▶ [Description of the task] Answer with one number only: the count of lines below that hold the word "twelve".

▶ [Dataset records]

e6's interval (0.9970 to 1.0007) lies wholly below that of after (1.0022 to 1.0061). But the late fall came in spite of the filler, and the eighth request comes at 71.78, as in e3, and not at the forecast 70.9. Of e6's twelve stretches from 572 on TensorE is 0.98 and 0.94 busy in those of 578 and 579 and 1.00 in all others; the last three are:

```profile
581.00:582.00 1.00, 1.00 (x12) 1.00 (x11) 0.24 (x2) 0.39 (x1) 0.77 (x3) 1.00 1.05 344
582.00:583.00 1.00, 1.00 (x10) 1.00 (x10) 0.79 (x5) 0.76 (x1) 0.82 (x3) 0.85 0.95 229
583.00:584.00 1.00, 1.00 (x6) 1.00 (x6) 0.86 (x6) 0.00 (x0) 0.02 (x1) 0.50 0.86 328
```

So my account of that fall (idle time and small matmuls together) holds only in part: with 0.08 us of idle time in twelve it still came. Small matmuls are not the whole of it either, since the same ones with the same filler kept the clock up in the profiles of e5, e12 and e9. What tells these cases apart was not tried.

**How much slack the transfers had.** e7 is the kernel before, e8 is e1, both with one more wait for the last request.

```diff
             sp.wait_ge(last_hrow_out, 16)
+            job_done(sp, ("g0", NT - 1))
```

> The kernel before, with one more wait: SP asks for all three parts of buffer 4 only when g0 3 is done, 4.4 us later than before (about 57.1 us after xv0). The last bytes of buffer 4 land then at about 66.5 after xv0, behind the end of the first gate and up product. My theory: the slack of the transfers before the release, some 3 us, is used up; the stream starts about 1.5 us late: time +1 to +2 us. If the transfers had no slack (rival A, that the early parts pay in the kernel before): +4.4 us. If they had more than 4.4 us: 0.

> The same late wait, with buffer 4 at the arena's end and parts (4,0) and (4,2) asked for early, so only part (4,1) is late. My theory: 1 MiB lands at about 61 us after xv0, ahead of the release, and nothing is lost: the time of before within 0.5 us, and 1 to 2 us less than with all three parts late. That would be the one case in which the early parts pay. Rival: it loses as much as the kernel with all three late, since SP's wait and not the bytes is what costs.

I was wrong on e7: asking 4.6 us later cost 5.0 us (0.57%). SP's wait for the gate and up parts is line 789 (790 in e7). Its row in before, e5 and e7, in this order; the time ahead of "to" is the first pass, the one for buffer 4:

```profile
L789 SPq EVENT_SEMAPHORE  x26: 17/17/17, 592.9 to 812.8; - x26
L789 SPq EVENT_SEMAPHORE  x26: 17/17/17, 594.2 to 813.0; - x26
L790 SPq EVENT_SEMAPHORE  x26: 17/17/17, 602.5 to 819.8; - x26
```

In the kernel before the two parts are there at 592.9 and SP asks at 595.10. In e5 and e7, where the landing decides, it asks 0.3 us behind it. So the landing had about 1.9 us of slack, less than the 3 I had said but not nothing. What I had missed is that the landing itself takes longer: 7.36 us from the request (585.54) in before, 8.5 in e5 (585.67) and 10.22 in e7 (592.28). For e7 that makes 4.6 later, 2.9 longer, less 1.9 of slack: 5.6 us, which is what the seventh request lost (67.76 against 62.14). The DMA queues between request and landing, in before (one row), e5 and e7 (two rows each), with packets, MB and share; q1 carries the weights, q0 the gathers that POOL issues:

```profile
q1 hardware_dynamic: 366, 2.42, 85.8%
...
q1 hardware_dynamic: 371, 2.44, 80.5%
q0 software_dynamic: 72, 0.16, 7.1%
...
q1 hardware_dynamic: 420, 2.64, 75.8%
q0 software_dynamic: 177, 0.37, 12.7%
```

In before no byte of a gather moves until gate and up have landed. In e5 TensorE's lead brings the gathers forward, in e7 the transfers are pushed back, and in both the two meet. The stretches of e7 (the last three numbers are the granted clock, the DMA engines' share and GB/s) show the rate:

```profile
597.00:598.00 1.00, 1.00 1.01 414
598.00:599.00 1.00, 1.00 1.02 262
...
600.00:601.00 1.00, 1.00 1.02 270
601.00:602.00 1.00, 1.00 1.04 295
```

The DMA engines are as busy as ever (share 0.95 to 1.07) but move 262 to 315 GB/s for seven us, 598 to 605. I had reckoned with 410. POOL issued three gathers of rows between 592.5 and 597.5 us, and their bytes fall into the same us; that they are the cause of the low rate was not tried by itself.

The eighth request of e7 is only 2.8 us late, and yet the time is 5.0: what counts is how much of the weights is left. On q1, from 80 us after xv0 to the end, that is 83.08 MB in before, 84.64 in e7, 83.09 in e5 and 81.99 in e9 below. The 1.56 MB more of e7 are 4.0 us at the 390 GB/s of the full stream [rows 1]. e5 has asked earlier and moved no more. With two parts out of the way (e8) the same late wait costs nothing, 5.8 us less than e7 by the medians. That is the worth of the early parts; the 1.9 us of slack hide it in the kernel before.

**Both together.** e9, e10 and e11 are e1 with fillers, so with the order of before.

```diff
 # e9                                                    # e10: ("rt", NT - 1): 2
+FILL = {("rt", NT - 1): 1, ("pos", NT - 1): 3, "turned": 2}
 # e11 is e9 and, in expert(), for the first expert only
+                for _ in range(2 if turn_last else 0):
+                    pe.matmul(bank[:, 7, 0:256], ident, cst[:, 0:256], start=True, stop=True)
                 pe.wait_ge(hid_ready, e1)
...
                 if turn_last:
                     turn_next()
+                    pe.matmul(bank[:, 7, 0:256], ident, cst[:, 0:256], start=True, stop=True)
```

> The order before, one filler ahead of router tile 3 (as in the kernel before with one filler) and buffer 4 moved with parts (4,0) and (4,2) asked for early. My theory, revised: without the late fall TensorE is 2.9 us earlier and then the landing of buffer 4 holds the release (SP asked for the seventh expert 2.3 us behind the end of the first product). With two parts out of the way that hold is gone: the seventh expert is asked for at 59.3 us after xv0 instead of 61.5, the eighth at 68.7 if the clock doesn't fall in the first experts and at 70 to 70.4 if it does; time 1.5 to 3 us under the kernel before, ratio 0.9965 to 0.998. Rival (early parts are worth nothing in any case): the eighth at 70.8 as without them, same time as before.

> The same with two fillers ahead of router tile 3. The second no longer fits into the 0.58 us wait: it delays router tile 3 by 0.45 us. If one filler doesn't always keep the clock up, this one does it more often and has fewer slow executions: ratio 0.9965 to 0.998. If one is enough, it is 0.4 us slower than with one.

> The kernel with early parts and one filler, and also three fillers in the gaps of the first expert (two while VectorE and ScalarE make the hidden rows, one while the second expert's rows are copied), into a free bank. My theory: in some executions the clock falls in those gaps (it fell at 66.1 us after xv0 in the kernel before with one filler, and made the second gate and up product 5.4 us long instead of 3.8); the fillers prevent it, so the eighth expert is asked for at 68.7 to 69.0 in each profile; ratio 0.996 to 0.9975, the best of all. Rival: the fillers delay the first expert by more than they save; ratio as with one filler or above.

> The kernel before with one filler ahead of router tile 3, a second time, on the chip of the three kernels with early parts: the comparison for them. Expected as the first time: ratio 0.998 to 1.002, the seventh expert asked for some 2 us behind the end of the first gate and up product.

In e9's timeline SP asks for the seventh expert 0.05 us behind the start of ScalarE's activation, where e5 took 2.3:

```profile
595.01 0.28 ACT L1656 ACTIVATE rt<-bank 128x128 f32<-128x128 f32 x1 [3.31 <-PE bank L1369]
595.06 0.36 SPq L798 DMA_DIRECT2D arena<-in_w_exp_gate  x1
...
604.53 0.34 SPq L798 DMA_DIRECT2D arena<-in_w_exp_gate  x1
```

▶ [The answer] 2